WHAT THIS TASK INVOLVES:
Make an exact copy of the records below. Include every line.

Records drawn from a dataset:

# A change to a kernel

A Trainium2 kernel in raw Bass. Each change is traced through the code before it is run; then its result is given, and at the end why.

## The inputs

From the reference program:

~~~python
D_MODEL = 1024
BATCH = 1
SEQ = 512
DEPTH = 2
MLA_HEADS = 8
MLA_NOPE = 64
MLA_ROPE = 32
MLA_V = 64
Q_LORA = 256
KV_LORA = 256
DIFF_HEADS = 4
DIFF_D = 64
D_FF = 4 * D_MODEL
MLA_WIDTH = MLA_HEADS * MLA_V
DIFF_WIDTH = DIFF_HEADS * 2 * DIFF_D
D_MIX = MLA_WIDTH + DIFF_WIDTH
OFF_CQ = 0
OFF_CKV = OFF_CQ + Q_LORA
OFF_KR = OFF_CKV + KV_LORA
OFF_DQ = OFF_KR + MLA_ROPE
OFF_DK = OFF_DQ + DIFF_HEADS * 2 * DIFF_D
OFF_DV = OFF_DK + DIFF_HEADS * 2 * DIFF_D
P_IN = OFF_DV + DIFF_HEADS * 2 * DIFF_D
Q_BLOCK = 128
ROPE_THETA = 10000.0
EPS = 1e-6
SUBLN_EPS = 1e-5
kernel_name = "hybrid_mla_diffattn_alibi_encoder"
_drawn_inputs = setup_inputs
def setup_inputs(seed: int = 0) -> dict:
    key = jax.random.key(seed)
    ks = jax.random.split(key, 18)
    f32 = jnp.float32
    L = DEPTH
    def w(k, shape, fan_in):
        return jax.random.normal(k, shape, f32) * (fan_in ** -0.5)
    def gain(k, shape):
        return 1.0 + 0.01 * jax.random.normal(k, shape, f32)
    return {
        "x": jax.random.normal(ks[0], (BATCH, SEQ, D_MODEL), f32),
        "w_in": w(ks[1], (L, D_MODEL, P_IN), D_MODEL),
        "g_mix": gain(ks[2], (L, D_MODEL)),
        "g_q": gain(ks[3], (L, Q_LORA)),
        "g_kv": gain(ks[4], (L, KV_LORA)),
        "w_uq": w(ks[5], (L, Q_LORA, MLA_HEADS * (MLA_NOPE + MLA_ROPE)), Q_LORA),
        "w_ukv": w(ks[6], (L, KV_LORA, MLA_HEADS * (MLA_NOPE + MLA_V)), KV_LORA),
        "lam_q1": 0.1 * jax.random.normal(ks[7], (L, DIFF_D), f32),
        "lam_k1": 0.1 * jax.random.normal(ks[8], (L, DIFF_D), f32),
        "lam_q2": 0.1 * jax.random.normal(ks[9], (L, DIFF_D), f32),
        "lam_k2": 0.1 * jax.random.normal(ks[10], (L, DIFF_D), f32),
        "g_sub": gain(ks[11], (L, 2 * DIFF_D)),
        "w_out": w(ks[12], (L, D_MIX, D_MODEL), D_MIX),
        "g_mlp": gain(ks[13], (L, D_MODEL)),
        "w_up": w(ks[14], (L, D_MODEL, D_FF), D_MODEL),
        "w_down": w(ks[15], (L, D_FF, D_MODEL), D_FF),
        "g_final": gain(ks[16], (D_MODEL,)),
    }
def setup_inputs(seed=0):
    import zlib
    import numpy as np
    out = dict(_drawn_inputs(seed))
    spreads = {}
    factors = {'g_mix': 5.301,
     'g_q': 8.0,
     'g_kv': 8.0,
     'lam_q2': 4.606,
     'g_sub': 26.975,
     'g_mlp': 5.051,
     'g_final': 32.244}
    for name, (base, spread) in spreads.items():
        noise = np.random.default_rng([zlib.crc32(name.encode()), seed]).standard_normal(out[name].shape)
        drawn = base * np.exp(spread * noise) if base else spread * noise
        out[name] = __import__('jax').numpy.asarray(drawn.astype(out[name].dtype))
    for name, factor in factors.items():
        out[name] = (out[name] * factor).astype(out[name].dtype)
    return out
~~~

RESULT OF THIS EXERCISE:
# A change to a kernel

A Trainium2 kernel in raw Bass. Each change is traced through the code before it is run; then its result is given, and at the end why.

## The inputs

From the reference program:

~~~python
D_MODEL = 1024
BATCH = 1
SEQ = 512
DEPTH = 2
MLA_HEADS = 8
MLA_NOPE = 64
MLA_ROPE = 32
MLA_V = 64
Q_LORA = 256
KV_LORA = 256
DIFF_HEADS = 4
DIFF_D = 64
D_FF = 4 * D_MODEL
MLA_WIDTH = MLA_HEADS * MLA_V
DIFF_WIDTH = DIFF_HEADS * 2 * DIFF_D
D_MIX = MLA_WIDTH + DIFF_WIDTH
OFF_CQ = 0
OFF_CKV = OFF_CQ + Q_LORA
OFF_KR = OFF_CKV + KV_LORA
OFF_DQ = OFF_KR + MLA_ROPE
OFF_DK = OFF_DQ + DIFF_HEADS * 2 * DIFF_D
OFF_DV = OFF_DK + DIFF_HEADS * 2 * DIFF_D
P_IN = OFF_DV + DIFF_HEADS * 2 * DIFF_D
Q_BLOCK = 128
ROPE_THETA = 10000.0
EPS = 1e-6
SUBLN_EPS = 1e-5
kernel_name = "hybrid_mla_diffattn_alibi_encoder"
_drawn_inputs = setup_inputs
def setup_inputs(seed: int = 0) -> dict:
    key = jax.random.key(seed)
    ks = jax.random.split(key, 18)
    f32 = jnp.float32
    L = DEPTH
    def w(k, shape, fan_in):
        return jax.random.normal(k, shape, f32) * (fan_in ** -0.5)
    def gain(k, shape):
        return 1.0 + 0.01 * jax.random.normal(k, shape, f32)
    return {
        "x": jax.random.normal(ks[0], (BATCH, SEQ, D_MODEL), f32),
        "w_in": w(ks[1], (L, D_MODEL, P_IN), D_MODEL),
        "g_mix": gain(ks[2], (L, D_MODEL)),
        "g_q": gain(ks[3], (L, Q_LORA)),
        "g_kv": gain(ks[4], (L, KV_LORA)),
        "w_uq": w(ks[5], (L, Q_LORA, MLA_HEADS * (MLA_NOPE + MLA_ROPE)), Q_LORA),
        "w_ukv": w(ks[6], (L, KV_LORA, MLA_HEADS * (MLA_NOPE + MLA_V)), KV_LORA),
        "lam_q1": 0.1 * jax.random.normal(ks[7], (L, DIFF_D), f32),
        "lam_k1": 0.1 * jax.random.normal(ks[8], (L, DIFF_D), f32),
        "lam_q2": 0.1 * jax.random.normal(ks[9], (L, DIFF_D), f32),
        "lam_k2": 0.1 * jax.random.normal(ks[10], (L, DIFF_D), f32),
        "g_sub": gain(ks[11], (L, 2 * DIFF_D)),
        "w_out": w(ks[12], (L, D_MIX, D_MODEL), D_MIX),
        "g_mlp": gain(ks[13], (L, D_MODEL)),
        "w_up": w(ks[14], (L, D_MODEL, D_FF), D_MODEL),
        "w_down": w(ks[15], (L, D_FF, D_MODEL), D_FF),
        "g_final": gain(ks[16], (D_MODEL,)),
    }
def setup_inputs(seed=0):
    import zlib
    import numpy as np
    out = dict(_drawn_inputs(seed))
    spreads = {}
    factors = {'g_mix': 5.301,
     'g_q': 8.0,
     'g_kv': 8.0,
     'lam_q2': 4.606,
     'g_sub': 26.975,
     'g_mlp': 5.051,
     'g_final': 32.244}
    for name, (base, spread) in spreads.items():
        noise = np.random.default_rng([zlib.crc32(name.encode()), seed]).standard_normal(out[name].shape)
        drawn = base * np.exp(spread * noise) if base else spread * noise
        out[name] = __import__('jax').numpy.asarray(drawn.astype(out[name].dtype))
    for name, factor in factors.items():
        out[name] = (out[name] * factor).astype(out[name].dtype)
    return out
~~~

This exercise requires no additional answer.